Excerpts from a dataset:
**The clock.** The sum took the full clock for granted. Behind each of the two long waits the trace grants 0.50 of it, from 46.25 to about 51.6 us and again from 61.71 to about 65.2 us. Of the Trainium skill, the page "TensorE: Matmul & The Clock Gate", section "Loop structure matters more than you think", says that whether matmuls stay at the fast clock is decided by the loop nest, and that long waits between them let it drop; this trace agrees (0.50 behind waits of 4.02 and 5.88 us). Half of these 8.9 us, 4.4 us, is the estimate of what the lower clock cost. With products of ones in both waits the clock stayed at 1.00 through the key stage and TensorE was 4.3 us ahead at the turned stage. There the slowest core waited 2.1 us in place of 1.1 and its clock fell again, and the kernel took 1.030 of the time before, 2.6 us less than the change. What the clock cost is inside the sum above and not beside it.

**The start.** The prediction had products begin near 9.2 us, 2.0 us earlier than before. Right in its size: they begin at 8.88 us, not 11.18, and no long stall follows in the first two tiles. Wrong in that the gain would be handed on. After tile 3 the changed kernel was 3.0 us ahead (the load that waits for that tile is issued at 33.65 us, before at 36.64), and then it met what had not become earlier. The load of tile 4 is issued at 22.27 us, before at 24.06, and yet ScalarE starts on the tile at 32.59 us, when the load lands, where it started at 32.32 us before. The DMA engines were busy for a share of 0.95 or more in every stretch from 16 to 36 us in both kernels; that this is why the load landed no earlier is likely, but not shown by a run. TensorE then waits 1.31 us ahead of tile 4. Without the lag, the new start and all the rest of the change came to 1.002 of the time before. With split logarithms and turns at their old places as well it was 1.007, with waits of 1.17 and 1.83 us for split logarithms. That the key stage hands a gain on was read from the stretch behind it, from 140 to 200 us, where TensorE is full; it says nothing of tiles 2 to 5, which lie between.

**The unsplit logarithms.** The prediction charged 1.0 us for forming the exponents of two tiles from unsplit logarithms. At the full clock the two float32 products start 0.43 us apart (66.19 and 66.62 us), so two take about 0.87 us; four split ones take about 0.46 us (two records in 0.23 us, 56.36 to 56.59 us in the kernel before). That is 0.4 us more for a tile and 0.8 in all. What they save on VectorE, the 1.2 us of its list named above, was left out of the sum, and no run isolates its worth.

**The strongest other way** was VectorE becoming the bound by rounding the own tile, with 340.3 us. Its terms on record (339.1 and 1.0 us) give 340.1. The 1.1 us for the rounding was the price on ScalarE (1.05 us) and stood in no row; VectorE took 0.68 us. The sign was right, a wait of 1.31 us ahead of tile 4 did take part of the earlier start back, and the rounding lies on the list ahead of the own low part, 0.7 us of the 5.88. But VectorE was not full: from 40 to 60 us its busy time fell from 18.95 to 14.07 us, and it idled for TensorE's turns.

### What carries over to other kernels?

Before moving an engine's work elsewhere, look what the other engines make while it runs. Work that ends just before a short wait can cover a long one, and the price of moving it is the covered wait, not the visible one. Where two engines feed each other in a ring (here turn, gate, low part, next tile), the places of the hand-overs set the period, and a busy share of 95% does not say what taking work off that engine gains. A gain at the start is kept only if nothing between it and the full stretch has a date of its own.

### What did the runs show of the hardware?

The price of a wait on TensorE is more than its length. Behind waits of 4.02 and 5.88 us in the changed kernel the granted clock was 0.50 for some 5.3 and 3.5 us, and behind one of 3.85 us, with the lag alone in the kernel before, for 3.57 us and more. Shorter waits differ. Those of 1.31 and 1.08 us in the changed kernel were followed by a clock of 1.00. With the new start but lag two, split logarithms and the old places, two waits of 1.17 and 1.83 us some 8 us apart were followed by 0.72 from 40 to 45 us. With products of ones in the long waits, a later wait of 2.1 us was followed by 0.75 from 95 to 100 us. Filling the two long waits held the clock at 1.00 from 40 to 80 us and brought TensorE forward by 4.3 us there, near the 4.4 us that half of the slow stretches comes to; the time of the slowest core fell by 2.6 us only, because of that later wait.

Work item –
Each line from the one that includes "### What did the runs show of the hardware?" down to the close of the records above is to be given again exactly, and no other line is to appear.

Answer to this task –
### What did the runs show of the hardware?

The price of a wait on TensorE is more than its length. Behind waits of 4.02 and 5.88 us in the changed kernel the granted clock was 0.50 for some 5.3 and 3.5 us, and behind one of 3.85 us, with the lag alone in the kernel before, for 3.57 us and more. Shorter waits differ. Those of 1.31 and 1.08 us in the changed kernel were followed by a clock of 1.00. With the new start but lag two, split logarithms and the old places, two waits of 1.17 and 1.83 us some 8 us apart were followed by 0.72 from 40 to 45 us. With products of ones in the long waits, a later wait of 2.1 us was followed by 0.75 from 95 to 100 us. Filling the two long waits held the clock at 1.00 from 40 to 80 us and brought TensorE forward by 4.3 us there, near the 4.4 us that half of the slow stretches comes to; the time of the slowest core fell by 2.6 us only, because of that later wait.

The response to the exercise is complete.